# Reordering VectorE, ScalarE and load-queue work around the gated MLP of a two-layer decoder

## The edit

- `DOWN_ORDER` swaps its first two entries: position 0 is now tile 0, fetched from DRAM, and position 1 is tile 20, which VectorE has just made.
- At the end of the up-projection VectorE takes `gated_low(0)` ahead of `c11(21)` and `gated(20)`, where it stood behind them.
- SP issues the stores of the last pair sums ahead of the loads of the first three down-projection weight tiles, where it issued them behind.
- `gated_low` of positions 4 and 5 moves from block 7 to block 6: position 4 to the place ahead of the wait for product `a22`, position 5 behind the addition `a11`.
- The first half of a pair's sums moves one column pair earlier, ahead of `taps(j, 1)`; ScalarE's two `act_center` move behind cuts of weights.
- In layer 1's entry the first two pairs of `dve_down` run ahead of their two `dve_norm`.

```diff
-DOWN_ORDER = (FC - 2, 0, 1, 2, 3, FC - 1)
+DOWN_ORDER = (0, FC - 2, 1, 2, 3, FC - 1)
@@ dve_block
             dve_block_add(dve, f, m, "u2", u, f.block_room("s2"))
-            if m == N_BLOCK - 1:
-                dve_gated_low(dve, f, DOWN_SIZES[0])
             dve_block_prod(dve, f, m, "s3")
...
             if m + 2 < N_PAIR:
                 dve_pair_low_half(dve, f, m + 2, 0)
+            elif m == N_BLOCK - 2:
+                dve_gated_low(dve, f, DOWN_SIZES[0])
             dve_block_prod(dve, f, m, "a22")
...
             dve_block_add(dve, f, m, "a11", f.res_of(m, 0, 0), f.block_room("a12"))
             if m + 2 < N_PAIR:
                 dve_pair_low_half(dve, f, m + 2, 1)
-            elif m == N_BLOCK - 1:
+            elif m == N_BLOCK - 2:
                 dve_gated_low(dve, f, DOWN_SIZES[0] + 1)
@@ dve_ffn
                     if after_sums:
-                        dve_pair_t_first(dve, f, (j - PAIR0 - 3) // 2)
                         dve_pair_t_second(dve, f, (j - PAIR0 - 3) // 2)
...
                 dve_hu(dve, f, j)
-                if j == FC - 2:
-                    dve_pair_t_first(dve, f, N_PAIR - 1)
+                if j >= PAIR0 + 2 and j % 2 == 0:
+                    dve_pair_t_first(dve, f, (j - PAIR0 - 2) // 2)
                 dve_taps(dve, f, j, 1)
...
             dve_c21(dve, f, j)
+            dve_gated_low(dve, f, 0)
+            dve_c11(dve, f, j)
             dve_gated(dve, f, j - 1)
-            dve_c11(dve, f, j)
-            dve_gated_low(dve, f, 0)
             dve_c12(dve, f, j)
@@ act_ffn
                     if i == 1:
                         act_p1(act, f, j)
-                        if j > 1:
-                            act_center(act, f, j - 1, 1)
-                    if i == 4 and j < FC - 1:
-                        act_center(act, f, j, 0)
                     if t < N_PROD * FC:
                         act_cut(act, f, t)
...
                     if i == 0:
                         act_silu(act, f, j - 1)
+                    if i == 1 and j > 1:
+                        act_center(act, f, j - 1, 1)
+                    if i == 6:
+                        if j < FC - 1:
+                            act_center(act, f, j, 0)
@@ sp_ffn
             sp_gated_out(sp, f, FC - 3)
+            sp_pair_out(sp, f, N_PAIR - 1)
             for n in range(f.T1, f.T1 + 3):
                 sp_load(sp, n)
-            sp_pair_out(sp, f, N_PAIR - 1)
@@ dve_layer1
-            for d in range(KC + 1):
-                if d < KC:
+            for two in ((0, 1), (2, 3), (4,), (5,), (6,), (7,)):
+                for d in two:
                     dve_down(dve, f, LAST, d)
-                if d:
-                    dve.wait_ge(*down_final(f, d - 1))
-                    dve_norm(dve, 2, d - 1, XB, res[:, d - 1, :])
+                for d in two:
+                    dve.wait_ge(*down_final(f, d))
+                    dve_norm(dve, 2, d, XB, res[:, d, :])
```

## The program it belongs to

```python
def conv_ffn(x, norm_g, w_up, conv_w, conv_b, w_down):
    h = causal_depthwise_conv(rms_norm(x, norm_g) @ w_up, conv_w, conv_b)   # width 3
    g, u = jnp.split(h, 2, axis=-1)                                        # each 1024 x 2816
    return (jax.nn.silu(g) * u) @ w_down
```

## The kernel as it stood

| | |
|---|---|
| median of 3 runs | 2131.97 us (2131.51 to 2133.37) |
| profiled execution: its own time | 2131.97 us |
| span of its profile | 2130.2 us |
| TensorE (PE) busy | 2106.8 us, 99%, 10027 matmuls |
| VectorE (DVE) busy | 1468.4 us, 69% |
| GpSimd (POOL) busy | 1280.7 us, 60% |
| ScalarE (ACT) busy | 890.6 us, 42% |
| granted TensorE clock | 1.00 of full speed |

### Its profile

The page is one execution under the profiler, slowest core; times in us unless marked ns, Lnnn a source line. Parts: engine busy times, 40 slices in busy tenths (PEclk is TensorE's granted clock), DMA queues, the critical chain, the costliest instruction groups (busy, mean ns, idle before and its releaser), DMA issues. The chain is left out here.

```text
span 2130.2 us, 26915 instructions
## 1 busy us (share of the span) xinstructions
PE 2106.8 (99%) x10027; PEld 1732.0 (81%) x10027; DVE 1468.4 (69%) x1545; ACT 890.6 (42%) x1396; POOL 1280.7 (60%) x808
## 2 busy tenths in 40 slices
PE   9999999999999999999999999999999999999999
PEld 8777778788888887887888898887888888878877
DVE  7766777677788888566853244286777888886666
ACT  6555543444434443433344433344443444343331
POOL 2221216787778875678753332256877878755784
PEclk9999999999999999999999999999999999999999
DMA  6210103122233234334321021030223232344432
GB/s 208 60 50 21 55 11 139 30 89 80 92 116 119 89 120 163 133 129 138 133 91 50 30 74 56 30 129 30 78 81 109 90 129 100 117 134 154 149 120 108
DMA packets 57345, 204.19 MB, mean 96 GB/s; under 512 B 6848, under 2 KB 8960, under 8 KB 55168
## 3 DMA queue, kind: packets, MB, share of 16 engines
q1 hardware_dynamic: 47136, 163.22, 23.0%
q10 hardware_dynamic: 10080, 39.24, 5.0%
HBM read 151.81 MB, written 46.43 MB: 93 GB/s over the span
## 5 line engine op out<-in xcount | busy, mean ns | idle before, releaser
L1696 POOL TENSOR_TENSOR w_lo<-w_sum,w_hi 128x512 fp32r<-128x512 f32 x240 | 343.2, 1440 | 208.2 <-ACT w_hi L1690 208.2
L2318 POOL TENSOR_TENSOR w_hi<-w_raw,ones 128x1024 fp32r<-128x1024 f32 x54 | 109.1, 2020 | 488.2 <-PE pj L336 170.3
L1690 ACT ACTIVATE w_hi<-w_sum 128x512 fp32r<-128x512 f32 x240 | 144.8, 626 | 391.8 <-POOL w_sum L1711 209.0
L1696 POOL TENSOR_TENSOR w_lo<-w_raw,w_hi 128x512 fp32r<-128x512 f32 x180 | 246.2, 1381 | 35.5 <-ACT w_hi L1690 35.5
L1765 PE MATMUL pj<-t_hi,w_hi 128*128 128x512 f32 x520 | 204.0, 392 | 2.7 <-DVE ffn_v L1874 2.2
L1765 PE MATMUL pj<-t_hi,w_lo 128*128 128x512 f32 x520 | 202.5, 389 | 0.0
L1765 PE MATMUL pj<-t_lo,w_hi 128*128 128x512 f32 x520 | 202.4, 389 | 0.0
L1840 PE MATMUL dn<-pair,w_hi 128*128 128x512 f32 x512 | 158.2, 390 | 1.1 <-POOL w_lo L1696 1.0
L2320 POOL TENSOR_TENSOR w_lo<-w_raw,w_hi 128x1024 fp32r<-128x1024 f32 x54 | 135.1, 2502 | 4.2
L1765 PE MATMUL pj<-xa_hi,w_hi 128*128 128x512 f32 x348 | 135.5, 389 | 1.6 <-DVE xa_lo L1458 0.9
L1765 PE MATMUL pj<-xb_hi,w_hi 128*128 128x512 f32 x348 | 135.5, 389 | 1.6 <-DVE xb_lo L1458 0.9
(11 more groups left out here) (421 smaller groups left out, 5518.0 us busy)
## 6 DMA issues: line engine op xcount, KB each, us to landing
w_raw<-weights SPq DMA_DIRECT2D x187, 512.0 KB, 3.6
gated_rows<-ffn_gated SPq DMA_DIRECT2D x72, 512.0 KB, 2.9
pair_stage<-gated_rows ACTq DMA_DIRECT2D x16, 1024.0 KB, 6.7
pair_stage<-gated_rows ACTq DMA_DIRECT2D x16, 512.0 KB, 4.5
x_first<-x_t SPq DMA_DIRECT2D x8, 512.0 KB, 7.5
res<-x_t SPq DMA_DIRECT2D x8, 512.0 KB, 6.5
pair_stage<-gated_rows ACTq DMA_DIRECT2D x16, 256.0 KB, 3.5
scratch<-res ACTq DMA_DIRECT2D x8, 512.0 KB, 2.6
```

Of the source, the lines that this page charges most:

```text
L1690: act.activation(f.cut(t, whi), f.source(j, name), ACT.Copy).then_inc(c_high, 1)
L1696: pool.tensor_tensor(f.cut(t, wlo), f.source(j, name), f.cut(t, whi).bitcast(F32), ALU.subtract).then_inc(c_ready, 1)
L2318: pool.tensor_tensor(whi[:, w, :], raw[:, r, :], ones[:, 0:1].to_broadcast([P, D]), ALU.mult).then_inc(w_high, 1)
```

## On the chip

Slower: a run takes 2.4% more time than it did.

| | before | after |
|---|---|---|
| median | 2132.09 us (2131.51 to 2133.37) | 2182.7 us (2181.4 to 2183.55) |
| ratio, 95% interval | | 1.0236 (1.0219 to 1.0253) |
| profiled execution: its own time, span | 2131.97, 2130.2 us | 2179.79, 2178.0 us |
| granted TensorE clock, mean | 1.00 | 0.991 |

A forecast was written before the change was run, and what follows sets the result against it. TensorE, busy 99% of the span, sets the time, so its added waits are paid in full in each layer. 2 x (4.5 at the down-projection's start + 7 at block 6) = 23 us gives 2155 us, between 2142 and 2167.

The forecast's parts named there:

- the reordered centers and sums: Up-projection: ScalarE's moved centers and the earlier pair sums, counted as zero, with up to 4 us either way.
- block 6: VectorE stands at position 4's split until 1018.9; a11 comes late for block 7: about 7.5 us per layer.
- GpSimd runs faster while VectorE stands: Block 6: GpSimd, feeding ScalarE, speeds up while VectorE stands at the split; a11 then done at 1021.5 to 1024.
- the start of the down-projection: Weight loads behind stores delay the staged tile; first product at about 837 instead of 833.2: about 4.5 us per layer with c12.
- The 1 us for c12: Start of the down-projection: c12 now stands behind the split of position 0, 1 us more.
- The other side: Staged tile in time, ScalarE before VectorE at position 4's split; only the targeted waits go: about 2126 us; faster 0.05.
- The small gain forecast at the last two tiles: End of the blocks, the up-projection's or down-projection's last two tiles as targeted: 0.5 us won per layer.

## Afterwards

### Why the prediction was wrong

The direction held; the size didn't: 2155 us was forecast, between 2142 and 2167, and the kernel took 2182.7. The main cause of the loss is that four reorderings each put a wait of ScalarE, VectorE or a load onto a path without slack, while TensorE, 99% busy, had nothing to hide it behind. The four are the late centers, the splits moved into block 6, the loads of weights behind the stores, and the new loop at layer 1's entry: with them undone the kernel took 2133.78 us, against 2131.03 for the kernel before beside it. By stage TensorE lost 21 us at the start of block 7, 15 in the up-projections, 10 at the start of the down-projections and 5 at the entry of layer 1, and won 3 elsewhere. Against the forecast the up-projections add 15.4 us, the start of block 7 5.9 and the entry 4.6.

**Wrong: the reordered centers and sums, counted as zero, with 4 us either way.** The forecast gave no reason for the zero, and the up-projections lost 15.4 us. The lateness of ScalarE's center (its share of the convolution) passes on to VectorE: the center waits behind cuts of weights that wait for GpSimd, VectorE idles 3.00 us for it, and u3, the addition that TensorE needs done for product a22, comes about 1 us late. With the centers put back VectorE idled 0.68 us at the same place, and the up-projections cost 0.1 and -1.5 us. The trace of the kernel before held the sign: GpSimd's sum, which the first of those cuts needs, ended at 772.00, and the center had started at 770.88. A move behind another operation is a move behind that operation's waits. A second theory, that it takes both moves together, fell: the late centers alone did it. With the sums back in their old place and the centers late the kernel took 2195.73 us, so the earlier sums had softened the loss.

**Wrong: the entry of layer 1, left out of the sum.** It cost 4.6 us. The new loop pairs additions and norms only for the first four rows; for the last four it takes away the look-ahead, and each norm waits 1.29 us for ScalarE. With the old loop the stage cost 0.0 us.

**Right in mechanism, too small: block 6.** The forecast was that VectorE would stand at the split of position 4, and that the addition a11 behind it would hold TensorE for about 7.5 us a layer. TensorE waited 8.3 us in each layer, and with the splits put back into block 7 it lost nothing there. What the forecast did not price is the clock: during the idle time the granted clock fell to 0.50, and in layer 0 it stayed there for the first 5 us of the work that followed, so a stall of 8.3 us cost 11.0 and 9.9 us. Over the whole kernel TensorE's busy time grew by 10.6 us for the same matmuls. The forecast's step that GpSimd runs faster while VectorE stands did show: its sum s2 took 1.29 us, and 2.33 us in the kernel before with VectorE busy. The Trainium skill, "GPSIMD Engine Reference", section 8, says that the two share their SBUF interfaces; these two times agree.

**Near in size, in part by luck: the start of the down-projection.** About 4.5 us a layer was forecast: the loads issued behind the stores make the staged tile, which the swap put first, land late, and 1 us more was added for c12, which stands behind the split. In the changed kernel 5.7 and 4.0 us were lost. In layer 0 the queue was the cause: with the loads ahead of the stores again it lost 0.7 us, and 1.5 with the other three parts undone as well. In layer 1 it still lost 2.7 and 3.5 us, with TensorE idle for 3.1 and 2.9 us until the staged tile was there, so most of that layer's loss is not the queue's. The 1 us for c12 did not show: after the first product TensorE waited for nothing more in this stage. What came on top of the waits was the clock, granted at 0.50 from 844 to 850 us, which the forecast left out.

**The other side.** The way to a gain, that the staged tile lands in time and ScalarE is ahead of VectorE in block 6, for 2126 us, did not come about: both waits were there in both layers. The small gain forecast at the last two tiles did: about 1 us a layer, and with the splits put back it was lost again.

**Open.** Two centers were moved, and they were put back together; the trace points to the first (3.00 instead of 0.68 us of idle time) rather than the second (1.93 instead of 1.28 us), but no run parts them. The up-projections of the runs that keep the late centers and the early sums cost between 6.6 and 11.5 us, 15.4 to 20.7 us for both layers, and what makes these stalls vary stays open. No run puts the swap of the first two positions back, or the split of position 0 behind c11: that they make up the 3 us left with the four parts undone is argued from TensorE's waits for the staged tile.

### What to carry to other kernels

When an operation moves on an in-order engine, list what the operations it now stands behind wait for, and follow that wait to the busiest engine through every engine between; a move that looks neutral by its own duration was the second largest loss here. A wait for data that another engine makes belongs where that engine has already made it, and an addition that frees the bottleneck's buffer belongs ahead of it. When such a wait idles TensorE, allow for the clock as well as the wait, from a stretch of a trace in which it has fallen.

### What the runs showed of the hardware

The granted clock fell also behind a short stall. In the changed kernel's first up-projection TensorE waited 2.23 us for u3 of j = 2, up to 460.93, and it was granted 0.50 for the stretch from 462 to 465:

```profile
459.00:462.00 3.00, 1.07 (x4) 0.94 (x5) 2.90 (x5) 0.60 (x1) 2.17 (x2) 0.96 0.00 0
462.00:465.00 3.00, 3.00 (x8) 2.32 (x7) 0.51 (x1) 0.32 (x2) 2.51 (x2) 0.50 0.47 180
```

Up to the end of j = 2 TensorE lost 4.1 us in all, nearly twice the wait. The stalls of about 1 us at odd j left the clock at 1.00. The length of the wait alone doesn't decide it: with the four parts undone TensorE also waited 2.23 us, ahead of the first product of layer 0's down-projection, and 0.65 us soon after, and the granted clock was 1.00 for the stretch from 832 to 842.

· · ·

• [EXERCISE DESCRIPTION] Report back each line in the material above that contains the string "profiled".

• [EXERCISE SOLUTION]
| profiled execution: its own time | 2131.97 us |
| profiled execution: its own time, span | 2131.97, 2130.2 us | 2179.79, 2178.0 us |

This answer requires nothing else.